[Recorded data]
====
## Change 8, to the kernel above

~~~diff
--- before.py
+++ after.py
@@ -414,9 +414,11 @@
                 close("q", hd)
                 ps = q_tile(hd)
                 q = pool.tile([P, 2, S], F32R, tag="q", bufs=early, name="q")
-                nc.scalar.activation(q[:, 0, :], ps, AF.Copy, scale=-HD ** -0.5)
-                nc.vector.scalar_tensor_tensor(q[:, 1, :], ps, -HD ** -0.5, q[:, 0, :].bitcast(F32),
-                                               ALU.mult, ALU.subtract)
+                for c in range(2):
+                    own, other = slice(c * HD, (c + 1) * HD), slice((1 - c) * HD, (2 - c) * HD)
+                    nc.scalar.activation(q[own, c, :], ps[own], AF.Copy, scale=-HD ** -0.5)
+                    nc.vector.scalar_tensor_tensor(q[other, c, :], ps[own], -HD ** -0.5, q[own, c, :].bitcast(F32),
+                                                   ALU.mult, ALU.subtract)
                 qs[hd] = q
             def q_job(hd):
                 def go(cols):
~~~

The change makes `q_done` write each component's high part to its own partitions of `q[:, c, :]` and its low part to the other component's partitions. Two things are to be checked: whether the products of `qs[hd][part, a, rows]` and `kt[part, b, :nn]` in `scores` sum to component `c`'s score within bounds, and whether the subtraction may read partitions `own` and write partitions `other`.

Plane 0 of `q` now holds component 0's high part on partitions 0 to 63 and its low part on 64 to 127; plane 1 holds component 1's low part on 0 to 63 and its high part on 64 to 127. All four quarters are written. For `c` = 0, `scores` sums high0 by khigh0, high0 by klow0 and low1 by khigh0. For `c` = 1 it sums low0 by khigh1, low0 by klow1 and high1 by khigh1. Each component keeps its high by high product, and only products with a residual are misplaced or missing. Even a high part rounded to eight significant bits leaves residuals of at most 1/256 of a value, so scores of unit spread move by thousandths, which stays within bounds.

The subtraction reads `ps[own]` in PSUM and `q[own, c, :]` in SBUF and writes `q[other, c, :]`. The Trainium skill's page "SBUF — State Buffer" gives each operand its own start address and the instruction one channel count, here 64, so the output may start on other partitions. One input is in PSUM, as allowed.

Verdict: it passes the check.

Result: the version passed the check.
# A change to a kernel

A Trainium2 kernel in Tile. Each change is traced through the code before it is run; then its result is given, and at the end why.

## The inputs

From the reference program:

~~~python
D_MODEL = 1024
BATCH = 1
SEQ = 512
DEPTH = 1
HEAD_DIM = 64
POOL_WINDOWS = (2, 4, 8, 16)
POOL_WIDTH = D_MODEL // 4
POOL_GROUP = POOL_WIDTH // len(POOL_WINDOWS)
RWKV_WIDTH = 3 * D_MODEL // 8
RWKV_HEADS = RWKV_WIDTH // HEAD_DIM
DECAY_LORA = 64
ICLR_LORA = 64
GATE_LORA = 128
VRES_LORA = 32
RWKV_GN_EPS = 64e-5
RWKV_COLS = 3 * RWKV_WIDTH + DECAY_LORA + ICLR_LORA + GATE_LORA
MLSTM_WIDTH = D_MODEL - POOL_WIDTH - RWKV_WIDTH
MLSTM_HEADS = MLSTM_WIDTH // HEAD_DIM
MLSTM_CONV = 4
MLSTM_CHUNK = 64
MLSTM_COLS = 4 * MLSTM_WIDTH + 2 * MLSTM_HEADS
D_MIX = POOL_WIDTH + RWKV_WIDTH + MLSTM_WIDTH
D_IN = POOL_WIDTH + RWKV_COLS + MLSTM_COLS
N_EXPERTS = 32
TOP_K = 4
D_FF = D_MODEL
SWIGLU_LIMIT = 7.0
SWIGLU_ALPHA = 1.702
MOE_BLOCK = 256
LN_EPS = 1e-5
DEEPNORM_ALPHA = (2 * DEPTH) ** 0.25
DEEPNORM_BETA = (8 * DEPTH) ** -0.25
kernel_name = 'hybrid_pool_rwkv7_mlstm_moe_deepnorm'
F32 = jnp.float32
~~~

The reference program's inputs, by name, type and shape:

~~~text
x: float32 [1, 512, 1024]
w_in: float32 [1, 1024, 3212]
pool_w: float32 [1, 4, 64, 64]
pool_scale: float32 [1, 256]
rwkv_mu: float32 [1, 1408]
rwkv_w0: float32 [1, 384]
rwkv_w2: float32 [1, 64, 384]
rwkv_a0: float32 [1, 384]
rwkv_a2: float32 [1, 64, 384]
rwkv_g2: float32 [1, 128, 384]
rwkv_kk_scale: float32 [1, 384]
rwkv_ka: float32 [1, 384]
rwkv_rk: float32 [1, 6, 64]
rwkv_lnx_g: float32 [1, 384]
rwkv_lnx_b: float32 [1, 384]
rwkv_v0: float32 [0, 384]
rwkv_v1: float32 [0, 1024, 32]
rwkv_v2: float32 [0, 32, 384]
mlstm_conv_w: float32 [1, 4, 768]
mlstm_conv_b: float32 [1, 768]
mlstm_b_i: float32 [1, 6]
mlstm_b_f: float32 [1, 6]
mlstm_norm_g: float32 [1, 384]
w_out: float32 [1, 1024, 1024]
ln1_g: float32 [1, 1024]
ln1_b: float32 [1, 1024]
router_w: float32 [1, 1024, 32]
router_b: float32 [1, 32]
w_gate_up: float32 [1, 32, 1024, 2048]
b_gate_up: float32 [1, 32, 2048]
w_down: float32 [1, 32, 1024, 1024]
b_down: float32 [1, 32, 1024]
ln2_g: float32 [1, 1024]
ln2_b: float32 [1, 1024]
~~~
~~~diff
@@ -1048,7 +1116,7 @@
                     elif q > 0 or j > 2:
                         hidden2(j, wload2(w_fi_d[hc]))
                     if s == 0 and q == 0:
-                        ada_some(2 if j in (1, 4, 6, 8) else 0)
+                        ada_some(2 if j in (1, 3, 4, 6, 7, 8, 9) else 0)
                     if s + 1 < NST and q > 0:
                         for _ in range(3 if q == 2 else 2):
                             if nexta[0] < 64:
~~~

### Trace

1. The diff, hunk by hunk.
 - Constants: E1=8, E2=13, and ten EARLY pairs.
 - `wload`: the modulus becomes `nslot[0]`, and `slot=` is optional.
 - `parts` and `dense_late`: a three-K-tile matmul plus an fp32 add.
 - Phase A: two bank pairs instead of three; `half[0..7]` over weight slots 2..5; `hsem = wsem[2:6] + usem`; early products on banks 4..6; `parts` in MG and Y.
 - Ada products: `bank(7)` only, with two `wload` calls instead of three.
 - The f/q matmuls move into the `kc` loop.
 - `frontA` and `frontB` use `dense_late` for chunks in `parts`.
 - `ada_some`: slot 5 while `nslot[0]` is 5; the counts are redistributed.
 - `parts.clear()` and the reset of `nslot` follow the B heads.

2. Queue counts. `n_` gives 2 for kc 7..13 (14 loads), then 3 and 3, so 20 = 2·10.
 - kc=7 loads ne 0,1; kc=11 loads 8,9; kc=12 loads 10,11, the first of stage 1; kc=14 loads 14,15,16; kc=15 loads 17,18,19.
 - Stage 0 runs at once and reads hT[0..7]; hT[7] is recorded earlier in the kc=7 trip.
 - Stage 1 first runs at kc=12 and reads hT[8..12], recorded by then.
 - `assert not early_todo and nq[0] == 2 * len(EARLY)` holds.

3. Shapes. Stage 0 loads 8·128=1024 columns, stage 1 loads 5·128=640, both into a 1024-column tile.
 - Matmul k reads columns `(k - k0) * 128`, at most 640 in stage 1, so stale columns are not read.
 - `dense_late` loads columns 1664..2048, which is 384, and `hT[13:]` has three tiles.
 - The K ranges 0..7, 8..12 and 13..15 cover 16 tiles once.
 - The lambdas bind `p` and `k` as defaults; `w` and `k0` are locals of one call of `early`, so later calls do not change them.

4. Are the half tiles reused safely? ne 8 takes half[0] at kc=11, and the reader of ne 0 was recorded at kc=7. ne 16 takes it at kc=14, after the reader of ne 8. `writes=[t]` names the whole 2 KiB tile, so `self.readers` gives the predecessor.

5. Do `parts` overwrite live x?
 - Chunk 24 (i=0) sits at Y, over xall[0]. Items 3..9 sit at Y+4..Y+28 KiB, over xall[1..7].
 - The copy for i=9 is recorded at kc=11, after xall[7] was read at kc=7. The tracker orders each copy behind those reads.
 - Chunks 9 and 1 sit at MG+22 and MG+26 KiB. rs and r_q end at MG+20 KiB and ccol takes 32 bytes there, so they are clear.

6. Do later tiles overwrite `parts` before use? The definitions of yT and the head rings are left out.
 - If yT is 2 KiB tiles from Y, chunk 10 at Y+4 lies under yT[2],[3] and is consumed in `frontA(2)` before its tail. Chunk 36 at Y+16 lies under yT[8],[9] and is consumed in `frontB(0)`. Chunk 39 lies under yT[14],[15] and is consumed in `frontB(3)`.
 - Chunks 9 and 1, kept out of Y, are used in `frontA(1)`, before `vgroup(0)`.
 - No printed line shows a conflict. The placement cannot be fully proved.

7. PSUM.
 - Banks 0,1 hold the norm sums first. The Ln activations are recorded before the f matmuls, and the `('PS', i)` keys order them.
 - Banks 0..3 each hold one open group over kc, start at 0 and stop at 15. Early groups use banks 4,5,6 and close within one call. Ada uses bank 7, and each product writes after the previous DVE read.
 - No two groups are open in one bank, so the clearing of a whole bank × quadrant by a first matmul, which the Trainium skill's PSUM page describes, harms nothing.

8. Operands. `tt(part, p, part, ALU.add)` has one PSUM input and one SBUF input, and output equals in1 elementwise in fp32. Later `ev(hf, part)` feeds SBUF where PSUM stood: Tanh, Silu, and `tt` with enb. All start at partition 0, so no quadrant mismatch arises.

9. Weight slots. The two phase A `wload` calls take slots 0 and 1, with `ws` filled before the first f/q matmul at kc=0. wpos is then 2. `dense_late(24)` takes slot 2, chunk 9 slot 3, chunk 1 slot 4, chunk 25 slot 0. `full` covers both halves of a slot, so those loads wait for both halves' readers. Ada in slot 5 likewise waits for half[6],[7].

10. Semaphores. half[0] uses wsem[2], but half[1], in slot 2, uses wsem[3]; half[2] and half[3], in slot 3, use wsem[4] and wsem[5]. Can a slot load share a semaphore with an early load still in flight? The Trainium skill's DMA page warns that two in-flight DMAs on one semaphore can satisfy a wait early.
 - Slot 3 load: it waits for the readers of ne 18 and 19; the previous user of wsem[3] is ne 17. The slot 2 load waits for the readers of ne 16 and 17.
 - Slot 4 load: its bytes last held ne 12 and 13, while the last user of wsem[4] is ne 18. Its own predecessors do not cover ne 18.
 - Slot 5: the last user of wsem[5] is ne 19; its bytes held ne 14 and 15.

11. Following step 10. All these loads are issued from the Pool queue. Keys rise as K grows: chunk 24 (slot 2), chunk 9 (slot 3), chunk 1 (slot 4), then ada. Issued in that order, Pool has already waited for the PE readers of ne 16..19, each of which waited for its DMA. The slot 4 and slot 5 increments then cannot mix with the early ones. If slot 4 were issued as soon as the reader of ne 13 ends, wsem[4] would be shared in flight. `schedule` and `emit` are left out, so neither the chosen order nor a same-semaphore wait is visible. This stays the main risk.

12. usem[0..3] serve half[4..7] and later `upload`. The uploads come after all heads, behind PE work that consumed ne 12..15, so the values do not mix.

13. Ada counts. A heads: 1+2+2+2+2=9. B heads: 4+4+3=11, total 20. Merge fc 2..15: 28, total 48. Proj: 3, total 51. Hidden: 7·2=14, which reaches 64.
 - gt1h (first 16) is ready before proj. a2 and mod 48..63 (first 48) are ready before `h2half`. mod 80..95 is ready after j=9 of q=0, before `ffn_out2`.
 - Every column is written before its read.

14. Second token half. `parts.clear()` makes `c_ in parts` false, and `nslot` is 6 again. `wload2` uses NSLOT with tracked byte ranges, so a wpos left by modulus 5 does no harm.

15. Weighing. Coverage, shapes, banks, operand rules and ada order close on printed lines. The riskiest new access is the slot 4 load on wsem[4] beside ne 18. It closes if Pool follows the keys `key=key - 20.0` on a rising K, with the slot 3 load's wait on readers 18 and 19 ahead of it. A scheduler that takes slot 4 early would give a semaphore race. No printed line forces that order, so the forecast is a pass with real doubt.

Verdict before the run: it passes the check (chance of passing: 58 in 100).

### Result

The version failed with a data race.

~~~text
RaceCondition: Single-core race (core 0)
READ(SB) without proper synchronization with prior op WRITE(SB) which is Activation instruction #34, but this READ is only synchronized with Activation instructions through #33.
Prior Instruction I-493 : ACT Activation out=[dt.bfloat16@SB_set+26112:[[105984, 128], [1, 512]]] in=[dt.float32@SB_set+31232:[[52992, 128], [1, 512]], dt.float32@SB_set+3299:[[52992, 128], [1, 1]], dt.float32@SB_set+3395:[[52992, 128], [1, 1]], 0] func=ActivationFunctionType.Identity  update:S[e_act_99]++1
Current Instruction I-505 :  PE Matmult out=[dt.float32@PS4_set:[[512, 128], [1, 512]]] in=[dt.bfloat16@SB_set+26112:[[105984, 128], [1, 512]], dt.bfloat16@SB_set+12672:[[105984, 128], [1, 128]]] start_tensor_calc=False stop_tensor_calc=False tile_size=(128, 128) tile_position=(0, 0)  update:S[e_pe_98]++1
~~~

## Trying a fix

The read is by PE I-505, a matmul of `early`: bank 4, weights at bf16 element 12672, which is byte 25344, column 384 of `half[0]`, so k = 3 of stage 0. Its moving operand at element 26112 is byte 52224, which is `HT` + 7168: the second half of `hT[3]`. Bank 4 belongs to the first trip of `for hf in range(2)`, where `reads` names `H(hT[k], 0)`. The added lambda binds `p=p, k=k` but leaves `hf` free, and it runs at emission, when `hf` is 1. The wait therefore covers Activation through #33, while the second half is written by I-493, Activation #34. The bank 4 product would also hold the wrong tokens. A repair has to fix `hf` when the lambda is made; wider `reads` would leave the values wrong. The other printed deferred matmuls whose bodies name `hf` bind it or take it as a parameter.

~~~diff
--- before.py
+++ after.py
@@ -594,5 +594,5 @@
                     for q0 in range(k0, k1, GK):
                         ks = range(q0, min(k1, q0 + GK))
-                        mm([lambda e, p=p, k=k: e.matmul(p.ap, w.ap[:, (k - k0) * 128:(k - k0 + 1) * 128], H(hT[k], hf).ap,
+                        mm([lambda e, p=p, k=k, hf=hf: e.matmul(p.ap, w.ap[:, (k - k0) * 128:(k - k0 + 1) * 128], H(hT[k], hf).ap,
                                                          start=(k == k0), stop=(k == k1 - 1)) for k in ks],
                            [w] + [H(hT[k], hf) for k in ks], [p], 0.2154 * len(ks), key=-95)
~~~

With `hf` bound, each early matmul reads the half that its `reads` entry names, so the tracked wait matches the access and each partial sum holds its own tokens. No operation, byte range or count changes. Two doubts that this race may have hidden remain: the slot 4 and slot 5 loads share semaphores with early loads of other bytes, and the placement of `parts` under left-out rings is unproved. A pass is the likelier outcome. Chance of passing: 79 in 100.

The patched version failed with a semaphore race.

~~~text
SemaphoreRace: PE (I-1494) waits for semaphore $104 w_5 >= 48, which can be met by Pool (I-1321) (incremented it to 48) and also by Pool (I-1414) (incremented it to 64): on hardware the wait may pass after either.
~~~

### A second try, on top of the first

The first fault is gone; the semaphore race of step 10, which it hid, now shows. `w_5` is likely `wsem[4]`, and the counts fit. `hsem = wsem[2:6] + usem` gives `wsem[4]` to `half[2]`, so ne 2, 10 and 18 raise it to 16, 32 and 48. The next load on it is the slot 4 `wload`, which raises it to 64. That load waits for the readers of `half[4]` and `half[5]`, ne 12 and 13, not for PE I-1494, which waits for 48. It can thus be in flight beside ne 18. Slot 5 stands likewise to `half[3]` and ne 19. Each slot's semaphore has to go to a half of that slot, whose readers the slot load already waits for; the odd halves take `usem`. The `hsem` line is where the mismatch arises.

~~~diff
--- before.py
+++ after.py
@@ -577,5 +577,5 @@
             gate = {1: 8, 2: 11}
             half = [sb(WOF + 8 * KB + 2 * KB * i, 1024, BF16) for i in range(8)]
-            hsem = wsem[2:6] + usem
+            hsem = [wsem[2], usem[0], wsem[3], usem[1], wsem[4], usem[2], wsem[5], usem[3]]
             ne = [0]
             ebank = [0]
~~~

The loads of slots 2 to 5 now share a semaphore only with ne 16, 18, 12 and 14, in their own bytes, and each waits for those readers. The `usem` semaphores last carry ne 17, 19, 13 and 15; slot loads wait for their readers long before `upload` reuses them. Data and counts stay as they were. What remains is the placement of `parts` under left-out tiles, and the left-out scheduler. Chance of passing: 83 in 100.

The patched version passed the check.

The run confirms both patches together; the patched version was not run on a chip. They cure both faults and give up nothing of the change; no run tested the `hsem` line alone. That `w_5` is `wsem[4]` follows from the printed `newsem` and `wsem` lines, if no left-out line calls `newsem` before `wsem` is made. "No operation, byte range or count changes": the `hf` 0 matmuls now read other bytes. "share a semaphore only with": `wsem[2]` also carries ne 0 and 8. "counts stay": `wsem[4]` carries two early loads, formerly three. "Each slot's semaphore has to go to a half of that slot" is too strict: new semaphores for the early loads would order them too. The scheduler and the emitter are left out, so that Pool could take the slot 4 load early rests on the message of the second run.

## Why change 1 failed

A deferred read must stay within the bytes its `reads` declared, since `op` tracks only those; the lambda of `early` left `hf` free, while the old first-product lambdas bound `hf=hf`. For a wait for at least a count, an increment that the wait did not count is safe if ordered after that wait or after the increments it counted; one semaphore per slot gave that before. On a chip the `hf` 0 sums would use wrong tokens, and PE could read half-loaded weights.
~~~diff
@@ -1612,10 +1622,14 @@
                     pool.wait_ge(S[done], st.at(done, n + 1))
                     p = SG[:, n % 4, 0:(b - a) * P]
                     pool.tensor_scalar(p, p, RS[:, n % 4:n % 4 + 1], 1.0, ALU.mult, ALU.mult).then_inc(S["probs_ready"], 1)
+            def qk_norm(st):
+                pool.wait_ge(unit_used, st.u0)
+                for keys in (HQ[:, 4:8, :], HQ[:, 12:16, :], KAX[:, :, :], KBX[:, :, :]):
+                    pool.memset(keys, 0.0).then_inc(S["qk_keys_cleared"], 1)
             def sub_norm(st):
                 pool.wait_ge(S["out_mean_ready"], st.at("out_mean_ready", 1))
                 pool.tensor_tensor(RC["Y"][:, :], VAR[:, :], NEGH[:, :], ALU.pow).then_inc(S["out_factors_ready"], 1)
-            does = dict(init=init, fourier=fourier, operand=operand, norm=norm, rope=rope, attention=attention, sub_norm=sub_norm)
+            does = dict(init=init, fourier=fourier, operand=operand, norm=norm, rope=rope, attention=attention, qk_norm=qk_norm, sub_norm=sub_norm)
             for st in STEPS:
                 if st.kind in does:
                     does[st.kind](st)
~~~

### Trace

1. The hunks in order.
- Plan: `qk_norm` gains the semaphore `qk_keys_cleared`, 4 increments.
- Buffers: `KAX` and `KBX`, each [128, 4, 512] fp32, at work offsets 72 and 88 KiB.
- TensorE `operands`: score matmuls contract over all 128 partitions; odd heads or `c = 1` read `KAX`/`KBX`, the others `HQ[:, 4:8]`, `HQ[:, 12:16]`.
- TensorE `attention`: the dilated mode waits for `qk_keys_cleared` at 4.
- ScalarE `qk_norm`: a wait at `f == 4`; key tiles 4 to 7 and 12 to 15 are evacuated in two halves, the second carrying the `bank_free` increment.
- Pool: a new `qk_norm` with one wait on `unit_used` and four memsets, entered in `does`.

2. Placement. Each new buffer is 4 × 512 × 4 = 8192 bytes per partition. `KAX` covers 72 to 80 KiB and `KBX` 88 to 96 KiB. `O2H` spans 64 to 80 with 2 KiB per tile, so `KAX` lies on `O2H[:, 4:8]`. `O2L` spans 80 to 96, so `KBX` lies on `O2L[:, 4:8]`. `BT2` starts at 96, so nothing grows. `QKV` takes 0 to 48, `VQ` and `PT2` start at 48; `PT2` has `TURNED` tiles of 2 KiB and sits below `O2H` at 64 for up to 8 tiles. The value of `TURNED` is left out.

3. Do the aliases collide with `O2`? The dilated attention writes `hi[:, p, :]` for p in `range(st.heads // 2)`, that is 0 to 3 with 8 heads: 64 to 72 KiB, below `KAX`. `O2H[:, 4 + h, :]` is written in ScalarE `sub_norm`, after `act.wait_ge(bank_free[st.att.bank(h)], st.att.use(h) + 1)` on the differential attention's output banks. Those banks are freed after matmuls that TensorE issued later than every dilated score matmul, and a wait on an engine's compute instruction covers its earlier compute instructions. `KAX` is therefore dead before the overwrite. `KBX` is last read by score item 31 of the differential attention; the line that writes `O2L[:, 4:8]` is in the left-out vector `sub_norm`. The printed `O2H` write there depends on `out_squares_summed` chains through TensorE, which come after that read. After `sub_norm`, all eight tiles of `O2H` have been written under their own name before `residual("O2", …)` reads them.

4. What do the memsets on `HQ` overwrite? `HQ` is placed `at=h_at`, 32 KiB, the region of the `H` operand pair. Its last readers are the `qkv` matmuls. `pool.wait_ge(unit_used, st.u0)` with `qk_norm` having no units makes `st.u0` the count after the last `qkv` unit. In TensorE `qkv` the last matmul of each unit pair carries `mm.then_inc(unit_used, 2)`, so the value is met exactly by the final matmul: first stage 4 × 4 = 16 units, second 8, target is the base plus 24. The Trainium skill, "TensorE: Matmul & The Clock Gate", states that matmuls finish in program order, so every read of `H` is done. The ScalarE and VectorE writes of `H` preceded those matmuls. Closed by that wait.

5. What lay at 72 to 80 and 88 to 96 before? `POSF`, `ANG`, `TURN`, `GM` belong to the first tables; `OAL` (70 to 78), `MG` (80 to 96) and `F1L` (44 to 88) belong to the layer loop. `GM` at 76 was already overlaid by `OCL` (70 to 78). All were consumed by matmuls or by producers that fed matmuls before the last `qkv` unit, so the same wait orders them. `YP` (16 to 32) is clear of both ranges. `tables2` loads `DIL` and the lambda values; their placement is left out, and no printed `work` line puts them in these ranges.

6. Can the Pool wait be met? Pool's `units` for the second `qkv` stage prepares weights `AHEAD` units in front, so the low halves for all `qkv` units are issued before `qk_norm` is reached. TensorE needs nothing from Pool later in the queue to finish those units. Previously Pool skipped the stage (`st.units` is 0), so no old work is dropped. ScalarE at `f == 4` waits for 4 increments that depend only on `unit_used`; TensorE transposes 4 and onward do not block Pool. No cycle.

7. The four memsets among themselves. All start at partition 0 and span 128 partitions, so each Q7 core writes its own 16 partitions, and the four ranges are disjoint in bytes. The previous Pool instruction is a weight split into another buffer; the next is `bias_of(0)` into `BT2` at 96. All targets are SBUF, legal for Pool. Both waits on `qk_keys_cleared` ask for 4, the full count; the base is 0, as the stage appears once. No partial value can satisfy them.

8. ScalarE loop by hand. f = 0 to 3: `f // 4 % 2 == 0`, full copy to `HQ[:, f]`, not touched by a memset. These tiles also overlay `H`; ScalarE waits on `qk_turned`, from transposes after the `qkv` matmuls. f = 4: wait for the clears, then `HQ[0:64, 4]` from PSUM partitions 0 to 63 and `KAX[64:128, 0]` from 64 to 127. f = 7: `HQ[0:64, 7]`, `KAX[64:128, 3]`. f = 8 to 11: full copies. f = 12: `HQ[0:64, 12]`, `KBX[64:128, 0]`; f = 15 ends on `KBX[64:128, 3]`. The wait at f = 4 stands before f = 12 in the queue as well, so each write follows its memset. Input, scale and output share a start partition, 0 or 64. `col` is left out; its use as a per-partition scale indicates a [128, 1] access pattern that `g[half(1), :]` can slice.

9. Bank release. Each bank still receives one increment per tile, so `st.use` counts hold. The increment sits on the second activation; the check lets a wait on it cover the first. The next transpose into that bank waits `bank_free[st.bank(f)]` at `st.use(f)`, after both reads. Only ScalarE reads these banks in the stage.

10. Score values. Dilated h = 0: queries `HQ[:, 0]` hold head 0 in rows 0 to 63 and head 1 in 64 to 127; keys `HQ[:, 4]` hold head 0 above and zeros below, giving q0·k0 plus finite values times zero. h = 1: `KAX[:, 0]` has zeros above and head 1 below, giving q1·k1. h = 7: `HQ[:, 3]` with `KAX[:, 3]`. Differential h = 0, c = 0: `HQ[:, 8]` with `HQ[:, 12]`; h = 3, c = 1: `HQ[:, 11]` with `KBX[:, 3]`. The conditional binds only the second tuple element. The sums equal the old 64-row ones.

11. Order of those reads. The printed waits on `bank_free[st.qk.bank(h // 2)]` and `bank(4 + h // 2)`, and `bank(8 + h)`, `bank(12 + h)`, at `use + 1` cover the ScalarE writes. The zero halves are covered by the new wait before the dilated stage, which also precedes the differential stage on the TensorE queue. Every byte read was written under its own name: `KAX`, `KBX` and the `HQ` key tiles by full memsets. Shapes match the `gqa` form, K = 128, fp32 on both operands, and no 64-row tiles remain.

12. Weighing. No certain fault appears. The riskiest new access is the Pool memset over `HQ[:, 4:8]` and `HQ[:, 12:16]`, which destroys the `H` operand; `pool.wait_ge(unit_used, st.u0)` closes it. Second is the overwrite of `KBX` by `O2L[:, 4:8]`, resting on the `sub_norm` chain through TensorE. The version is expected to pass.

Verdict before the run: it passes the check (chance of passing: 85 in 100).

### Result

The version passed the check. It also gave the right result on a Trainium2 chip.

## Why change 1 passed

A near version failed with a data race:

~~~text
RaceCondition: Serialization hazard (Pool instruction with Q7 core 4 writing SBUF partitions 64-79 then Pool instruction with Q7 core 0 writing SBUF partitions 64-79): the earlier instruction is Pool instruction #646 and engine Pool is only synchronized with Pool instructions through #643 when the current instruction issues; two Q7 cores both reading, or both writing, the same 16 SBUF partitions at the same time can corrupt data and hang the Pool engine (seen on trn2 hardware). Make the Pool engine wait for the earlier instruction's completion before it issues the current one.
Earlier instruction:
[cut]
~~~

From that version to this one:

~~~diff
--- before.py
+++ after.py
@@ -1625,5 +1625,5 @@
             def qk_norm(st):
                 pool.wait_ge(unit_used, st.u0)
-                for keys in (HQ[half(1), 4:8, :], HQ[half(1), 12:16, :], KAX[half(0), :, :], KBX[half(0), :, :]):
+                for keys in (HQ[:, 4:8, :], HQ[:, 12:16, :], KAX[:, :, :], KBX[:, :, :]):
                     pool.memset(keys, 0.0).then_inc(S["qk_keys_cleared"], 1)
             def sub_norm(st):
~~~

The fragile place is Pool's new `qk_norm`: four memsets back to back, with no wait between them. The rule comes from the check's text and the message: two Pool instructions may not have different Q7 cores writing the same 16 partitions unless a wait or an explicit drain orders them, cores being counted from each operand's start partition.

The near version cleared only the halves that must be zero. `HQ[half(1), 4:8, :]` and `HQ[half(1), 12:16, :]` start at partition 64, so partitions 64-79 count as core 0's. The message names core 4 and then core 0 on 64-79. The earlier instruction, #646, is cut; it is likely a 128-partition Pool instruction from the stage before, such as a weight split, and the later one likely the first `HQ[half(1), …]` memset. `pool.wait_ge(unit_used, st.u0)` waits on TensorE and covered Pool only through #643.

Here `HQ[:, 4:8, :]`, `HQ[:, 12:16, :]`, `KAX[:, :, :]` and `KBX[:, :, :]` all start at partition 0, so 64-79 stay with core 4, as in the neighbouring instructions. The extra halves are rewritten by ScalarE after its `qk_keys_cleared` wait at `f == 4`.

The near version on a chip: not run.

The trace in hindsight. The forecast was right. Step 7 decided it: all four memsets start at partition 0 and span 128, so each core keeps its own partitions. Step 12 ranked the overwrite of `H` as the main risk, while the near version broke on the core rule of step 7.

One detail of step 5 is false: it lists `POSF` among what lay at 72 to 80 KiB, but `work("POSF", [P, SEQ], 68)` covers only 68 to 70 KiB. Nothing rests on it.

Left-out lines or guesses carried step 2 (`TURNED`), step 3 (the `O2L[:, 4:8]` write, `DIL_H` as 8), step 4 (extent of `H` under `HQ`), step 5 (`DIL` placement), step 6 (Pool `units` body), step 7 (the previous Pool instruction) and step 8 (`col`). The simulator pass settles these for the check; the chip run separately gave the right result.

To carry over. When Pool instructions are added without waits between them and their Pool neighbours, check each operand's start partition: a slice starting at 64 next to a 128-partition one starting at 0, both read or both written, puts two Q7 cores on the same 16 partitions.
====
» **Problem requirements**
The lines to extract from the data above begin with the line containing "- Chunks 9 and 1 sit" and end with the line containing "quadrant mismatch arises.". Extract them exactly, including both.

» **Task solution**
 - Chunks 9 and 1 sit at MG+22 and MG+26 KiB. rs and r_q end at MG+20 KiB and ccol takes 32 bytes there, so they are clear.

6. Do later tiles overwrite `parts` before use? The definitions of yT and the head rings are left out.
 - If yT is 2 KiB tiles from Y, chunk 10 at Y+4 lies under yT[2],[3] and is consumed in `frontA(2)` before its tail. Chunk 36 at Y+16 lies under yT[8],[9] and is consumed in `frontB(0)`. Chunk 39 lies under yT[14],[15] and is consumed in `frontB(3)`.
 - Chunks 9 and 1, kept out of Y, are used in `frontA(1)`, before `vgroup(0)`.
 - No printed line shows a conflict. The placement cannot be fully proved.

7. PSUM.
 - Banks 0,1 hold the norm sums first. The Ln activations are recorded before the f matmuls, and the `('PS', i)` keys order them.
 - Banks 0..3 each hold one open group over kc, start at 0 and stop at 15. Early groups use banks 4,5,6 and close within one call. Ada uses bank 7, and each product writes after the previous DVE read.
 - No two groups are open in one bank, so the clearing of a whole bank × quadrant by a first matmul, which the Trainium skill's PSUM page describes, harms nothing.

8. Operands. `tt(part, p, part, ALU.add)` has one PSUM input and one SBUF input, and output equals in1 elementwise in fp32. Later `ev(hf, part)` feeds SBUF where PSUM stood: Tanh, Silu, and `tt` with enb. All start at partition 0, so no quadrant mismatch arises.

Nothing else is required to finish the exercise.